State how many lines in the material hold the string "sgate"; nothing besides that number is expected.

GIVEN DATA below:

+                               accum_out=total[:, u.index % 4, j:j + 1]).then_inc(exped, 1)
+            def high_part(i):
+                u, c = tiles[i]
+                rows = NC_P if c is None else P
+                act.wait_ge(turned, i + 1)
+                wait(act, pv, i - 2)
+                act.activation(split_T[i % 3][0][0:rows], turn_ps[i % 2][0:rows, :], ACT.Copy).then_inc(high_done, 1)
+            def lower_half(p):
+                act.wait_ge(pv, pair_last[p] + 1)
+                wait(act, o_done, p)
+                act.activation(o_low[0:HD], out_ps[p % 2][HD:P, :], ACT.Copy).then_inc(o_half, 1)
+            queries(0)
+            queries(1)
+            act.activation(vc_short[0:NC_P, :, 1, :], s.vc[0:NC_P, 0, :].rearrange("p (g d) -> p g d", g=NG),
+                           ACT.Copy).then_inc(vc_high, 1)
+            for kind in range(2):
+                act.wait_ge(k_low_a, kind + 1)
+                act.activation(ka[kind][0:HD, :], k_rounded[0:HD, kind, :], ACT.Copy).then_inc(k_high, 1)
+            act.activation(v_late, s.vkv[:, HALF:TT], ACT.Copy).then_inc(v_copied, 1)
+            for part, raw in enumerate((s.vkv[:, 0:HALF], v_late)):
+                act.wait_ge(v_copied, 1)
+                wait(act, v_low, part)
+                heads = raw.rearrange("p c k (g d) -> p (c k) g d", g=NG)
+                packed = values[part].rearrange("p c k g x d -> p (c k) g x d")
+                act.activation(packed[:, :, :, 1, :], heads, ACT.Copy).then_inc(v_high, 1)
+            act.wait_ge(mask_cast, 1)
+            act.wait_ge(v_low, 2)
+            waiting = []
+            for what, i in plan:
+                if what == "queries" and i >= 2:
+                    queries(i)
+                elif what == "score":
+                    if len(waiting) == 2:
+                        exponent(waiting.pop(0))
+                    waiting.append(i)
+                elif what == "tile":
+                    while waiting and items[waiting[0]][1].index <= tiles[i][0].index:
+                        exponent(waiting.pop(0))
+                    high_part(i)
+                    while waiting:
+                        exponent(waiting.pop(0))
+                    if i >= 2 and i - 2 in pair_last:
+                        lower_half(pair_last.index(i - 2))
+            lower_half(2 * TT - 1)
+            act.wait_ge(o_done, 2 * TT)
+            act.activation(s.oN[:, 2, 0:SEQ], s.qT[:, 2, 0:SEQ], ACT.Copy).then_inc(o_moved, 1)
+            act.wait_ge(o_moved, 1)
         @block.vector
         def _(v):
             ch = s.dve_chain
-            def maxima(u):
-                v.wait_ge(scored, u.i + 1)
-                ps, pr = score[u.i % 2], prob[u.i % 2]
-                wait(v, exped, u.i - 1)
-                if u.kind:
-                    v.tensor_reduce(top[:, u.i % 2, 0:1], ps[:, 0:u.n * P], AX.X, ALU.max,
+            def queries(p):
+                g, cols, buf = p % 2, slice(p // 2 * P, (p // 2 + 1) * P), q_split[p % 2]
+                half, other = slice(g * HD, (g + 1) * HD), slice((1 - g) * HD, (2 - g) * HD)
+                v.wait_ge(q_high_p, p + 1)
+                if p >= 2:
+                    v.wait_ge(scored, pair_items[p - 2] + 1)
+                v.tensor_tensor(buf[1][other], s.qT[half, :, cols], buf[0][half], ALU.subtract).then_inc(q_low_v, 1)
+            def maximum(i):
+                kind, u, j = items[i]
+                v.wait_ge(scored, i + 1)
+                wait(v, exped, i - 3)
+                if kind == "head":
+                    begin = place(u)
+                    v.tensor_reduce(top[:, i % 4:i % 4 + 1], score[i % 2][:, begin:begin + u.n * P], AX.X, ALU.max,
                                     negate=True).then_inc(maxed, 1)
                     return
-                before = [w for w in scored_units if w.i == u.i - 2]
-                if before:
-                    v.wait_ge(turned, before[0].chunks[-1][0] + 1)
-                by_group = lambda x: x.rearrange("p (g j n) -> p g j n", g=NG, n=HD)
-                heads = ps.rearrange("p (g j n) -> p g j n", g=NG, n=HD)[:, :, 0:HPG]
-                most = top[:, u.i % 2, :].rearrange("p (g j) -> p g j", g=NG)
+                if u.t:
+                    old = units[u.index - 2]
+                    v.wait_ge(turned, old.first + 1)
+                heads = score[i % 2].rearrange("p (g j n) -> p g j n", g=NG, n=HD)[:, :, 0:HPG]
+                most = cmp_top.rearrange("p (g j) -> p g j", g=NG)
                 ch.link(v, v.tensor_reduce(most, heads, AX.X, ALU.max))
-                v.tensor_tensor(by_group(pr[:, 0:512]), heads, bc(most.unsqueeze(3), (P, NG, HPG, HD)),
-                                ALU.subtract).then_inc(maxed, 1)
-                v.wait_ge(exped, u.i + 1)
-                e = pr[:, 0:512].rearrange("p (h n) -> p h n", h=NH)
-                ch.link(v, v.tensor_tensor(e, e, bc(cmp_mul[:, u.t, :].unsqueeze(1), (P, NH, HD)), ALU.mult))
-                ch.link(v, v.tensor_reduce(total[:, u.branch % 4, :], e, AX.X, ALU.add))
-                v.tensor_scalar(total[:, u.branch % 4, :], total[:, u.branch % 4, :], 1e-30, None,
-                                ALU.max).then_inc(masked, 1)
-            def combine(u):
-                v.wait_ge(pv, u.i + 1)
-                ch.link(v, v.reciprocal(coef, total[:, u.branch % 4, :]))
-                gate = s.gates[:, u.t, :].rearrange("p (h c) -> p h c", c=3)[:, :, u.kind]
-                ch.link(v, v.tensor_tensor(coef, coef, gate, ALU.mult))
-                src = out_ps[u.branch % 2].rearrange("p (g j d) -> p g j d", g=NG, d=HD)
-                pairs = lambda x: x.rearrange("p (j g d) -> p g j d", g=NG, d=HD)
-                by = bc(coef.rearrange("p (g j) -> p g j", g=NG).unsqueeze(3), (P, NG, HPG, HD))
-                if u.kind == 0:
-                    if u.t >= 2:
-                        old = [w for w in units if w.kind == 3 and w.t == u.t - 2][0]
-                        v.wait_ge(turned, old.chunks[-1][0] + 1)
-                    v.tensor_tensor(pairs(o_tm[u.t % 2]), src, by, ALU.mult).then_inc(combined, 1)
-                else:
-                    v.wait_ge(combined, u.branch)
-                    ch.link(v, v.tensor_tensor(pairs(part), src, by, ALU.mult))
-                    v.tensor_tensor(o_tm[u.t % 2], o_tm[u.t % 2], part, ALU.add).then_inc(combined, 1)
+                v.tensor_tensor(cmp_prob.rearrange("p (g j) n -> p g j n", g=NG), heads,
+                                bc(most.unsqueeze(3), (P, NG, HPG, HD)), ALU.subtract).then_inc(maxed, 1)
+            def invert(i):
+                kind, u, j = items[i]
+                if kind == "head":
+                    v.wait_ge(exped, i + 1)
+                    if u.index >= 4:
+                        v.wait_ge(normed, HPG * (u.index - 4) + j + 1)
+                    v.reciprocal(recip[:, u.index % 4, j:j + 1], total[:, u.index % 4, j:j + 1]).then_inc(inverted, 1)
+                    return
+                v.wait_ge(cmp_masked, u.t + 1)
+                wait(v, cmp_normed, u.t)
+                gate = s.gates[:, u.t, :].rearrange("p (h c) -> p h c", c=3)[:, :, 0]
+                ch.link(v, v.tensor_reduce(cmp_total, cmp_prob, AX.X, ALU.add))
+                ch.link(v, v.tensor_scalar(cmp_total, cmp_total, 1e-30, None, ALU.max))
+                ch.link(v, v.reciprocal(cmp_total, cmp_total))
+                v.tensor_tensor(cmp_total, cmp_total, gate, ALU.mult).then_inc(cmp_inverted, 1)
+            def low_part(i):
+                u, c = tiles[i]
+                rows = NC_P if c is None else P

End of GIVEN DATA.
GIVEN DATA below:

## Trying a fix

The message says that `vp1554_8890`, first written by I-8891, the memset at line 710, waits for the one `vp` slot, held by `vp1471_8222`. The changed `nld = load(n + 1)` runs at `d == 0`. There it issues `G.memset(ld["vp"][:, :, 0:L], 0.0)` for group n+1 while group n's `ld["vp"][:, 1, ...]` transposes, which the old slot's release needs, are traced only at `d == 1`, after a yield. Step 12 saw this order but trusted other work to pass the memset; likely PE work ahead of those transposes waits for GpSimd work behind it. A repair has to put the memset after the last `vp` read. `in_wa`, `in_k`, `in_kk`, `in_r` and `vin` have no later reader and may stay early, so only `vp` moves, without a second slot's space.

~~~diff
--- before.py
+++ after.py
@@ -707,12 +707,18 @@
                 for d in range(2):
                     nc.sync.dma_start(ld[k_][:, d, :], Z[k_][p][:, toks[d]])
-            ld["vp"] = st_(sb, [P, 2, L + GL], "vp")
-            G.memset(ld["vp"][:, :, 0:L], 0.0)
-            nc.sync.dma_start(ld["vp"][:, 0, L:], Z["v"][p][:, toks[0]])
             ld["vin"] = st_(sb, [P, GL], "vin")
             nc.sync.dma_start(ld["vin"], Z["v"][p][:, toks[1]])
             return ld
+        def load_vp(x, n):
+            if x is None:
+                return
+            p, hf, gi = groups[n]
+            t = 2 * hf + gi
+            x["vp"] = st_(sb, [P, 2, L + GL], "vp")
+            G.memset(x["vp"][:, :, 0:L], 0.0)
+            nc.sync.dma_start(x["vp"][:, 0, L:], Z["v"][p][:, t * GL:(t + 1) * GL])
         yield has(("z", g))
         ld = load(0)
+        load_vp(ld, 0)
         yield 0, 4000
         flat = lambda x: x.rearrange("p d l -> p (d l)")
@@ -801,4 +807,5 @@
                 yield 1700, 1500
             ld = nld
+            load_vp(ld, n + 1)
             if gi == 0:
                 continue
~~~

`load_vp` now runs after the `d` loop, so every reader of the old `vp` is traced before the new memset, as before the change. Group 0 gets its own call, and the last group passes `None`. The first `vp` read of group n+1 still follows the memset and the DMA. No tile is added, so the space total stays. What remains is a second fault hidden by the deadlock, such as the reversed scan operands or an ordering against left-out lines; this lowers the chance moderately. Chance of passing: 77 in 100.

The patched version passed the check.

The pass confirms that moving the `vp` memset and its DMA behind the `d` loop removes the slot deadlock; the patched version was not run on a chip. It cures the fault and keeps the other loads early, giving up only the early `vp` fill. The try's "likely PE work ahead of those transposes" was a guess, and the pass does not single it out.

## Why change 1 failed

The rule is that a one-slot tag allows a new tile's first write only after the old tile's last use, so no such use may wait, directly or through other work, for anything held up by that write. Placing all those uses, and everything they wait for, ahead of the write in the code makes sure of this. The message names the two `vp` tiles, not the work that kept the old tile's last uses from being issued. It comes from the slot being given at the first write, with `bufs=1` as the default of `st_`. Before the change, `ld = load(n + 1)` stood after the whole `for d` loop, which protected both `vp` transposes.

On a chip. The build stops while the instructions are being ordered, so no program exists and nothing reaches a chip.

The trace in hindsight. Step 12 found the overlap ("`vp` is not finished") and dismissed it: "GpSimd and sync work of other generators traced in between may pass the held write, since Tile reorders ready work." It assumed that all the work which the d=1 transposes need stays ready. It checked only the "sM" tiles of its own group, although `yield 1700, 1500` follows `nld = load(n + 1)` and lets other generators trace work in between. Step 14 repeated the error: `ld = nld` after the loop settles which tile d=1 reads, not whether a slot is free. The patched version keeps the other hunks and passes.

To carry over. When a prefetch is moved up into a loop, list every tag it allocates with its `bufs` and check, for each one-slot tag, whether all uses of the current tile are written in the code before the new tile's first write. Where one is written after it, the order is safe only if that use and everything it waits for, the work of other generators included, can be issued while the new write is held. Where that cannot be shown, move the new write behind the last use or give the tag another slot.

End of GIVEN DATA.
GIVEN DATA below:

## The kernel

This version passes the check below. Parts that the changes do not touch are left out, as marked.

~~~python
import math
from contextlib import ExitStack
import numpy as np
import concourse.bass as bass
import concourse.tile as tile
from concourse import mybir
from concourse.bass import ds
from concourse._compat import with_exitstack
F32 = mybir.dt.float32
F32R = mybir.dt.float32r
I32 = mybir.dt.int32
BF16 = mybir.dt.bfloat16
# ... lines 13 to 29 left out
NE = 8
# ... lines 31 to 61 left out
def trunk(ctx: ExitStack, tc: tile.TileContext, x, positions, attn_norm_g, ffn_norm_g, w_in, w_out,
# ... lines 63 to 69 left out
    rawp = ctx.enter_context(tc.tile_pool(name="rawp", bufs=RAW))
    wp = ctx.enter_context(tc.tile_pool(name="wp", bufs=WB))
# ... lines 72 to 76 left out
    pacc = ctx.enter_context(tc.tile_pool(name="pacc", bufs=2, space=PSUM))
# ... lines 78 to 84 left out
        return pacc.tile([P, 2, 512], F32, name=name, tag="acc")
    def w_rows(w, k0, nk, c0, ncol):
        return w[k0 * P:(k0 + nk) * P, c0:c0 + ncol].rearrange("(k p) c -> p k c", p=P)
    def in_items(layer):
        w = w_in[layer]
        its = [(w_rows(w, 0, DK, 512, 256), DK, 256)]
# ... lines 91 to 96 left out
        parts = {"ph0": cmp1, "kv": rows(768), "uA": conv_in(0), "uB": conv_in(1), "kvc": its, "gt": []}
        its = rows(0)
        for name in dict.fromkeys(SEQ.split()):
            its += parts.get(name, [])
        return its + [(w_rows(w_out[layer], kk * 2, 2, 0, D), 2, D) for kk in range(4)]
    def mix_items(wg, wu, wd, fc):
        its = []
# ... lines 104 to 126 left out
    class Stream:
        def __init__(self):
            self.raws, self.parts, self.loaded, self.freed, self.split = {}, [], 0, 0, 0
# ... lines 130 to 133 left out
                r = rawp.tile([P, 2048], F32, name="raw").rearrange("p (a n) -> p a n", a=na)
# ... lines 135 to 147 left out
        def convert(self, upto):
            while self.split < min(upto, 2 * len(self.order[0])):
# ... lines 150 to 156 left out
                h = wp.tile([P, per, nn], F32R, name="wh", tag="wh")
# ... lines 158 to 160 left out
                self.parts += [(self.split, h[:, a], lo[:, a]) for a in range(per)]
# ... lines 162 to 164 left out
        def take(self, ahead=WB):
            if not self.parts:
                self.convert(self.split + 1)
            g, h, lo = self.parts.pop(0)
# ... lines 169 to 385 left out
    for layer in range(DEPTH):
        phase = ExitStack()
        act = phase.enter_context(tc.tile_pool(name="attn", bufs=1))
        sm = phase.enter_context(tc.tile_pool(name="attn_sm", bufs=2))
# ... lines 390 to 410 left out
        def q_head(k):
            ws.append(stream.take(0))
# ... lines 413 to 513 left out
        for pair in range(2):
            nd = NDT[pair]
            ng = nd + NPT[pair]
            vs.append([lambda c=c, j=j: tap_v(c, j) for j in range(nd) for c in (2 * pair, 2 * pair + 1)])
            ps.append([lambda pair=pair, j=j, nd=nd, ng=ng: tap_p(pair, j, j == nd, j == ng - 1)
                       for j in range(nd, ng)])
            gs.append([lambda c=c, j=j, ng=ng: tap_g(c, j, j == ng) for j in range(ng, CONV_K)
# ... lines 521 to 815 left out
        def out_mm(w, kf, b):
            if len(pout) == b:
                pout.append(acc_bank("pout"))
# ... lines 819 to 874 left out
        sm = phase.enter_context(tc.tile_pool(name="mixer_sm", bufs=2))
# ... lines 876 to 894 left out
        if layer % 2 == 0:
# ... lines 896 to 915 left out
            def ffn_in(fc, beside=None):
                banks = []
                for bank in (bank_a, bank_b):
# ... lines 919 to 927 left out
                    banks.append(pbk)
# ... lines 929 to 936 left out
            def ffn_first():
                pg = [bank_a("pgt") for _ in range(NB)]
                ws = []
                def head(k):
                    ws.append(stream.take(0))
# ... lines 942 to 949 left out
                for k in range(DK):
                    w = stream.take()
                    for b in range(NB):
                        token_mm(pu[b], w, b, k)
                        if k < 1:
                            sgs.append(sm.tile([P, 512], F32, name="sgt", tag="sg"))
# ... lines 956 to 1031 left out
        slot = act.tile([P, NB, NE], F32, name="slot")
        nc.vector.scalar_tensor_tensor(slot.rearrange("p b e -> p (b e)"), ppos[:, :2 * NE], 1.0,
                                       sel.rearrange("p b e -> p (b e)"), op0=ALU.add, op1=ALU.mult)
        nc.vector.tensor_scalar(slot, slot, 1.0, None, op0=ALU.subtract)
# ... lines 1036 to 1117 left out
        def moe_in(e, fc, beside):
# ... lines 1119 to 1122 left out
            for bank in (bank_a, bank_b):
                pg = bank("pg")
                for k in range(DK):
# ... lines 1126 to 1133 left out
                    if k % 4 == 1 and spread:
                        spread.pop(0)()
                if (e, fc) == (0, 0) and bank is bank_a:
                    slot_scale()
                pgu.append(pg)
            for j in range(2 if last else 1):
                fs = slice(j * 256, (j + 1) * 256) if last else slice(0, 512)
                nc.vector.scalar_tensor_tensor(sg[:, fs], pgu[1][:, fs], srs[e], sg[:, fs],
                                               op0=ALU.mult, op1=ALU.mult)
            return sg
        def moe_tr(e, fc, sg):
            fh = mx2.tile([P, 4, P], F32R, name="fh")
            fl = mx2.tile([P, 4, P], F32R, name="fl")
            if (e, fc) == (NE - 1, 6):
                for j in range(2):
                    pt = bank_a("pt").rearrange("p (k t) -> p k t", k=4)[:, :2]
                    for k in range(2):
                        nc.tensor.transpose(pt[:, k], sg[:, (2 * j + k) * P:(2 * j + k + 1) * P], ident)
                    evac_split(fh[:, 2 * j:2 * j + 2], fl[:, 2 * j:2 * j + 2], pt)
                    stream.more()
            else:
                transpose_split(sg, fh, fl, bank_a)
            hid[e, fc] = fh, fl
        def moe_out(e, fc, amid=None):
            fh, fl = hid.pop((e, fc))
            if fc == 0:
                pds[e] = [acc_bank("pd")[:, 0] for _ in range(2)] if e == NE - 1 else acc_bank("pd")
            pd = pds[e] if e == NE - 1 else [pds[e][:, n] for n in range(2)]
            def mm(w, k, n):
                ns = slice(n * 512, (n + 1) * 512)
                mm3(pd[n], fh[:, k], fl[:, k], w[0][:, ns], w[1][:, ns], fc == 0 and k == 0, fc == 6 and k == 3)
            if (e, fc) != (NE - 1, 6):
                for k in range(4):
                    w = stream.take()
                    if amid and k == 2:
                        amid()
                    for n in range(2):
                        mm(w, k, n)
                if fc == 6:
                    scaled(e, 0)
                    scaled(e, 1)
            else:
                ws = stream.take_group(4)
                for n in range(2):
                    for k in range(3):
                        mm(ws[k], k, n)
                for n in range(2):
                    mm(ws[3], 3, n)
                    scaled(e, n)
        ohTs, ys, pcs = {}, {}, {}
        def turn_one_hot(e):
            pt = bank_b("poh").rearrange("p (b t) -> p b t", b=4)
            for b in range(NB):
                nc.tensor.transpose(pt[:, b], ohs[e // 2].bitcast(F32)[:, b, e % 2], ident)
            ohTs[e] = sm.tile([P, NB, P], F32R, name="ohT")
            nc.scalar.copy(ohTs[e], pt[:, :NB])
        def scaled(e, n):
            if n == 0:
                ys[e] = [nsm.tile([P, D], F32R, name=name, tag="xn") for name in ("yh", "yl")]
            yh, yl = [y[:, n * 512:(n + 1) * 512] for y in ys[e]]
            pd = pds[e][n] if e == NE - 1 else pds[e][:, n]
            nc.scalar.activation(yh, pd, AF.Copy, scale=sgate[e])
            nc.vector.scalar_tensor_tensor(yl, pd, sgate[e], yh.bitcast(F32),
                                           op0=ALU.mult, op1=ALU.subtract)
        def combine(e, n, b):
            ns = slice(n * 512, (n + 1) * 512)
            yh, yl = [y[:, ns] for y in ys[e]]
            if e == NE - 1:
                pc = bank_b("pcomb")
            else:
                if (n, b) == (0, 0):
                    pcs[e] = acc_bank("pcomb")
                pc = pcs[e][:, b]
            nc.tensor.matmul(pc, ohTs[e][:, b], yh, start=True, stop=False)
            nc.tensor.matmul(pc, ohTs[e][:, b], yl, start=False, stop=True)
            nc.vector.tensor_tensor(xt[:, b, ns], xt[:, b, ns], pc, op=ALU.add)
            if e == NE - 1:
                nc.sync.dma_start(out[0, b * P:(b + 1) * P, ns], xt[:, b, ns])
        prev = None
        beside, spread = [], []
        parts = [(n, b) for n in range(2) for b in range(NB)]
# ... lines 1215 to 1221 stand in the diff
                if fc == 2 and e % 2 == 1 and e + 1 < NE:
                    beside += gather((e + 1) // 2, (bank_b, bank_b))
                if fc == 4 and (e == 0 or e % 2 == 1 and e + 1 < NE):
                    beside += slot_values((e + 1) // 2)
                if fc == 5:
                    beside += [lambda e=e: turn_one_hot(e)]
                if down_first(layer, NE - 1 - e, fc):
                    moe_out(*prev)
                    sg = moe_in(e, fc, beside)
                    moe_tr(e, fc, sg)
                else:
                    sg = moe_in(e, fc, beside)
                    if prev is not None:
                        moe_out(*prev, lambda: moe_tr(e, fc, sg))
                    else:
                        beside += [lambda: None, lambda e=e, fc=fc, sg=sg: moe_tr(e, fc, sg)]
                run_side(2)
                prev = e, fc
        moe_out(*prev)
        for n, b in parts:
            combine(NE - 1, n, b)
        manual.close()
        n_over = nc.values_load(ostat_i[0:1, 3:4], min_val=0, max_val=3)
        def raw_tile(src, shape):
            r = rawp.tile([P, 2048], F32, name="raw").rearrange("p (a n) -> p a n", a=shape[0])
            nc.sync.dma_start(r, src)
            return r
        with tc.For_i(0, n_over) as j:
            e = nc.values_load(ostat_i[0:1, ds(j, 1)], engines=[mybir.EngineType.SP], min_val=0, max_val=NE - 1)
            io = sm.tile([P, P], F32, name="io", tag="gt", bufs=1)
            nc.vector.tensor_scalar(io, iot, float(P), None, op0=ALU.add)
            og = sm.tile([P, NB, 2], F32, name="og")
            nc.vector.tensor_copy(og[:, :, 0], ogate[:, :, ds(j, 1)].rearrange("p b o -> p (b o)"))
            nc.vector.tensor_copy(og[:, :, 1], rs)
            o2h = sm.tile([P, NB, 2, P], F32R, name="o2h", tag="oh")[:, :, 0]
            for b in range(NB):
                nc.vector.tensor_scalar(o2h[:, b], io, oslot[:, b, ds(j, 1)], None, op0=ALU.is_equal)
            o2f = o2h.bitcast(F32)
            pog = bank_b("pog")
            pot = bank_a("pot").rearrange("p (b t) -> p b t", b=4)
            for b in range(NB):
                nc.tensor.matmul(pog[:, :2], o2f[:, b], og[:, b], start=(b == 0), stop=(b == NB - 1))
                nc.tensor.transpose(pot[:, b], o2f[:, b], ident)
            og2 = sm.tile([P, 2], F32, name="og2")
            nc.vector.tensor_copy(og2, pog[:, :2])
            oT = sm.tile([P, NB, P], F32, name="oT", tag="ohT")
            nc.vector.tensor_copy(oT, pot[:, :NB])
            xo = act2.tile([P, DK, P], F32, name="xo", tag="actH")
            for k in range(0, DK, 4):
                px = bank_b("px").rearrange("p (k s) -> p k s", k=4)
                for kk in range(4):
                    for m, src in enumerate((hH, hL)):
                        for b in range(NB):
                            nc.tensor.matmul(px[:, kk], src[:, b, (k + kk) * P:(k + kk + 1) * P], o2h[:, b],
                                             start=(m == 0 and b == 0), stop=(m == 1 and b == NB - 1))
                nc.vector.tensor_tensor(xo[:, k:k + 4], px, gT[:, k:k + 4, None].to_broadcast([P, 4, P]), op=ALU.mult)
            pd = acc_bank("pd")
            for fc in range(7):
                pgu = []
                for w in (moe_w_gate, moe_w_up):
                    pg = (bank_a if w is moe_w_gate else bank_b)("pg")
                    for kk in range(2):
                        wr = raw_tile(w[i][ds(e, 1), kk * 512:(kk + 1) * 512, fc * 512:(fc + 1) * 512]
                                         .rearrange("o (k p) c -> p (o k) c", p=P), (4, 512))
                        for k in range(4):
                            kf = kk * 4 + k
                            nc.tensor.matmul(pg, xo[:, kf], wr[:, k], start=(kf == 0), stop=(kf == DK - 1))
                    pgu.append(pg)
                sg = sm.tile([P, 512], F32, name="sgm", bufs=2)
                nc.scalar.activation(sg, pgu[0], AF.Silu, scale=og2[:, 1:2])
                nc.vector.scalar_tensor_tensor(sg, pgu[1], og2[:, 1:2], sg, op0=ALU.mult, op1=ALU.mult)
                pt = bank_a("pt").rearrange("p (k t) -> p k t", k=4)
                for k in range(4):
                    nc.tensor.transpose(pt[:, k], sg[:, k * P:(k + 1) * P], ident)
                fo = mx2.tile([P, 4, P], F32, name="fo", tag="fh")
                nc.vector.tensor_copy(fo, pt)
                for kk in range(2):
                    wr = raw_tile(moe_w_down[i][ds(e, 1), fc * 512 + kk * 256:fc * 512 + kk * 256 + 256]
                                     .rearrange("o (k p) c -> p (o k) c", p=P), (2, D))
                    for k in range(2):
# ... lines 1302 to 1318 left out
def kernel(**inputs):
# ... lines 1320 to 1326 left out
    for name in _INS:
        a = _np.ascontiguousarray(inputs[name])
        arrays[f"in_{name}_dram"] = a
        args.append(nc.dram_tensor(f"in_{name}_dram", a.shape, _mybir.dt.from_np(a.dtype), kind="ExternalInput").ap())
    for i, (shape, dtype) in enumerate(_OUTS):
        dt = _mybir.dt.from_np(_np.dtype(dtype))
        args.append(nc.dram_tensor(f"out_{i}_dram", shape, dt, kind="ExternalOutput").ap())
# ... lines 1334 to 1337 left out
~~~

End of GIVEN DATA.

### ANSWER TO THIS PROBLEM
2